• **Aim of the exercise**: Among the entries that follow, how many lines contain the string "case"? Write the number alone.

• **Data provided**:
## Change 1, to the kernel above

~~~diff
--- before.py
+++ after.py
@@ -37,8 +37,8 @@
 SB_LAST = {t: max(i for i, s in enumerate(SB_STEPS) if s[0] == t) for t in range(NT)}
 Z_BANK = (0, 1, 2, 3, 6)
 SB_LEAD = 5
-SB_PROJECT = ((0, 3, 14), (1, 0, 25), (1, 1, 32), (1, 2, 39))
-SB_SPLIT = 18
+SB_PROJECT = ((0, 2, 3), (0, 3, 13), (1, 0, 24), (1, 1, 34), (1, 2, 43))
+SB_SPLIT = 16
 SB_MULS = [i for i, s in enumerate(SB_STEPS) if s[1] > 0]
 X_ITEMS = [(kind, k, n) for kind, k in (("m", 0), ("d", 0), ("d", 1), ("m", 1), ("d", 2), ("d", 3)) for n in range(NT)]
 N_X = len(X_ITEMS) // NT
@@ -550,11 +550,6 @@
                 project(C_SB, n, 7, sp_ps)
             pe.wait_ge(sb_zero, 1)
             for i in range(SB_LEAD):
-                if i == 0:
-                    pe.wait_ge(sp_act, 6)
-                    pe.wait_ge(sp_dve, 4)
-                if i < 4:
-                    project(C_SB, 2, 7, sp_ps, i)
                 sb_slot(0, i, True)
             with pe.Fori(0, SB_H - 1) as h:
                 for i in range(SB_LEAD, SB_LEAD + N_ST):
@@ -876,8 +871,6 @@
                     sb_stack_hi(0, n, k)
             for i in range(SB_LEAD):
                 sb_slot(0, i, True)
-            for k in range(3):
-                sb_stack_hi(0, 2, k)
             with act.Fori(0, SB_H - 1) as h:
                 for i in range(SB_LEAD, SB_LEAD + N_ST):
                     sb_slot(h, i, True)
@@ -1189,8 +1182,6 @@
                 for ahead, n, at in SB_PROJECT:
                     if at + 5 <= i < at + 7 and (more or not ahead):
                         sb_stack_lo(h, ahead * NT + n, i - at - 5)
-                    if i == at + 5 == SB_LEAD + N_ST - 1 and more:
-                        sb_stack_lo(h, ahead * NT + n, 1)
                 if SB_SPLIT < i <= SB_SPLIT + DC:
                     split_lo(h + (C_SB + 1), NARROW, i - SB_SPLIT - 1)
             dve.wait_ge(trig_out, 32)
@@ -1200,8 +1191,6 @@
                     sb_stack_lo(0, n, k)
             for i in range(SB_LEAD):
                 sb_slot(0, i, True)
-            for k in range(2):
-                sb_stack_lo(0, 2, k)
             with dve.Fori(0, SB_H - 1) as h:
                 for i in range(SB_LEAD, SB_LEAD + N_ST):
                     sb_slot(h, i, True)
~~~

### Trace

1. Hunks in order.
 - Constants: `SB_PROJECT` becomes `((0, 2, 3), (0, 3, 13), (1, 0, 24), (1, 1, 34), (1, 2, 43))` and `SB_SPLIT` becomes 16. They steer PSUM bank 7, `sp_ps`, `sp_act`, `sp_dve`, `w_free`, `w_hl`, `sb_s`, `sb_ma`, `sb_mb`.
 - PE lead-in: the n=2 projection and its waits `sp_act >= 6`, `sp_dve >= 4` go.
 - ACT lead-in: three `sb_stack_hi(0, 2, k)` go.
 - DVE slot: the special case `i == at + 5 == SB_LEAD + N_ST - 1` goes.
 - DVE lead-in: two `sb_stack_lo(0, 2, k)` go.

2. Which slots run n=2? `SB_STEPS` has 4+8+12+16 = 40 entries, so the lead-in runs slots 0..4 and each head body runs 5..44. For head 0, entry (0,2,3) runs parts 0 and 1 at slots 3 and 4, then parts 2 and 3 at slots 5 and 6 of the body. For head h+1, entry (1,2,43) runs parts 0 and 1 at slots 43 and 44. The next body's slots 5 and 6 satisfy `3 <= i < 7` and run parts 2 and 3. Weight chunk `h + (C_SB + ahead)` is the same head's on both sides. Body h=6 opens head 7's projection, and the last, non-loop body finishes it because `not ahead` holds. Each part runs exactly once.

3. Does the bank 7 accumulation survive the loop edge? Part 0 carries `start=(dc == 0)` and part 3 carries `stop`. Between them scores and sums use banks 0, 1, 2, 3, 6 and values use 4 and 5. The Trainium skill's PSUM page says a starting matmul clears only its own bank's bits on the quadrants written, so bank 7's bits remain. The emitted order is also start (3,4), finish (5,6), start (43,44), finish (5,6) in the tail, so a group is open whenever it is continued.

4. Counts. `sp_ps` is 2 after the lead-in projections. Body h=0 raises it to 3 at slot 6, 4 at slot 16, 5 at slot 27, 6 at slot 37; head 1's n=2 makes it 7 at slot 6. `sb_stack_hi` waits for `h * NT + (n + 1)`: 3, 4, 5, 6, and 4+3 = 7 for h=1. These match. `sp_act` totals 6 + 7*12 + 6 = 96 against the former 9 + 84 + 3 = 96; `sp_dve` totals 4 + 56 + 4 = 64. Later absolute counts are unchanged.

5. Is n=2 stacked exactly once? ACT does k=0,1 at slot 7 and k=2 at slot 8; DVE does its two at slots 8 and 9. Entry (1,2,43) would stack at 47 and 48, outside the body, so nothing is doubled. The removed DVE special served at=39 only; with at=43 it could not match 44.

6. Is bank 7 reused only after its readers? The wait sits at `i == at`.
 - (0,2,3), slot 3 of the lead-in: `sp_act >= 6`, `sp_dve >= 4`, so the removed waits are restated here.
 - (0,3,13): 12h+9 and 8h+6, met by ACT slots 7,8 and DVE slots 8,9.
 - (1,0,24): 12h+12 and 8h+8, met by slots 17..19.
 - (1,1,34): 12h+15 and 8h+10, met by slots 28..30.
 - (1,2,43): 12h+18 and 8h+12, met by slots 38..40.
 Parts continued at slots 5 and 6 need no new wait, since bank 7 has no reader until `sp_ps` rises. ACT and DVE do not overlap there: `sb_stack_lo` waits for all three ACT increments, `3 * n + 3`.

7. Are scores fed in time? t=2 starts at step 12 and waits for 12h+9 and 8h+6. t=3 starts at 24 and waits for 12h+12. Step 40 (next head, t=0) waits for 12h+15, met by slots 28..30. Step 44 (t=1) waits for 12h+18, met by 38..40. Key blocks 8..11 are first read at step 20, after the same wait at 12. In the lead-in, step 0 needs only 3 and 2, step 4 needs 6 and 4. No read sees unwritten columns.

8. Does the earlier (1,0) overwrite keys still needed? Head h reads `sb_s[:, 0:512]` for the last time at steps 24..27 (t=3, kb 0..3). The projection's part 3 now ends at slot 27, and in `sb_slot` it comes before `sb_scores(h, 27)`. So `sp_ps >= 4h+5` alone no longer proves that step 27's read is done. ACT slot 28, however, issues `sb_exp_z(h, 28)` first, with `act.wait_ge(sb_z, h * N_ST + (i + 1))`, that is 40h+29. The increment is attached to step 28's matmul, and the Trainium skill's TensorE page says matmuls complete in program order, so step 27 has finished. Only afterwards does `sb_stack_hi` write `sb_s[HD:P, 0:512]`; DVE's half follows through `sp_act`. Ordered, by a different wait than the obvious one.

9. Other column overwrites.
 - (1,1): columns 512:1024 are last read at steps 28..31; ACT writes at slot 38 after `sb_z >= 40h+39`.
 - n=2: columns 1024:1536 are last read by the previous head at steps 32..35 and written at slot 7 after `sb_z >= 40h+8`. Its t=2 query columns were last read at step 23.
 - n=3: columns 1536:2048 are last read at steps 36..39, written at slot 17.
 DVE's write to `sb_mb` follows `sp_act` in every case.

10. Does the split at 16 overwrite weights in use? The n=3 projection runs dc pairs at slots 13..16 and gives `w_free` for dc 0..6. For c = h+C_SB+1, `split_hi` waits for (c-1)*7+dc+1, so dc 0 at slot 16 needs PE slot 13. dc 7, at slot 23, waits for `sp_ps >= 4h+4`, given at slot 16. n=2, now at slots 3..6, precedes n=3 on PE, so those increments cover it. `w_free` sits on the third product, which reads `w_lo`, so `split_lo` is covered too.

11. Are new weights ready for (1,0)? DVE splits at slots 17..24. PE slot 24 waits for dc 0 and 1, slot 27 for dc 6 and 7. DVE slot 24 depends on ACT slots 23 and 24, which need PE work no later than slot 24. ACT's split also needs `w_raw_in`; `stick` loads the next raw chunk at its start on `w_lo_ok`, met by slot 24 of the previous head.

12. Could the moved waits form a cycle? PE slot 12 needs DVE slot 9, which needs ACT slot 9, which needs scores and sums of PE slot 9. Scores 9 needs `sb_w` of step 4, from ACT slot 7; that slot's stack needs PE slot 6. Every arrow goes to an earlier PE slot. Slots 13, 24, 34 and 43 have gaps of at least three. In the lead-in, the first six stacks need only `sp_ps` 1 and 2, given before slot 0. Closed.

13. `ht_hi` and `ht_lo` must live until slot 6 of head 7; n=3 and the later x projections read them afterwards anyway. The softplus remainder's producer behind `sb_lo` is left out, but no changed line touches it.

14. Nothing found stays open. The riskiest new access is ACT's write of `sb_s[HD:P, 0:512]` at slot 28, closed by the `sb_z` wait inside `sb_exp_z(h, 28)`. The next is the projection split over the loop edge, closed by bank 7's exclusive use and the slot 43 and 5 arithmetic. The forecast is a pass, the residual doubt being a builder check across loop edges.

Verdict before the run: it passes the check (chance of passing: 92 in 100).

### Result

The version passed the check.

• **Response for this exercise**: 2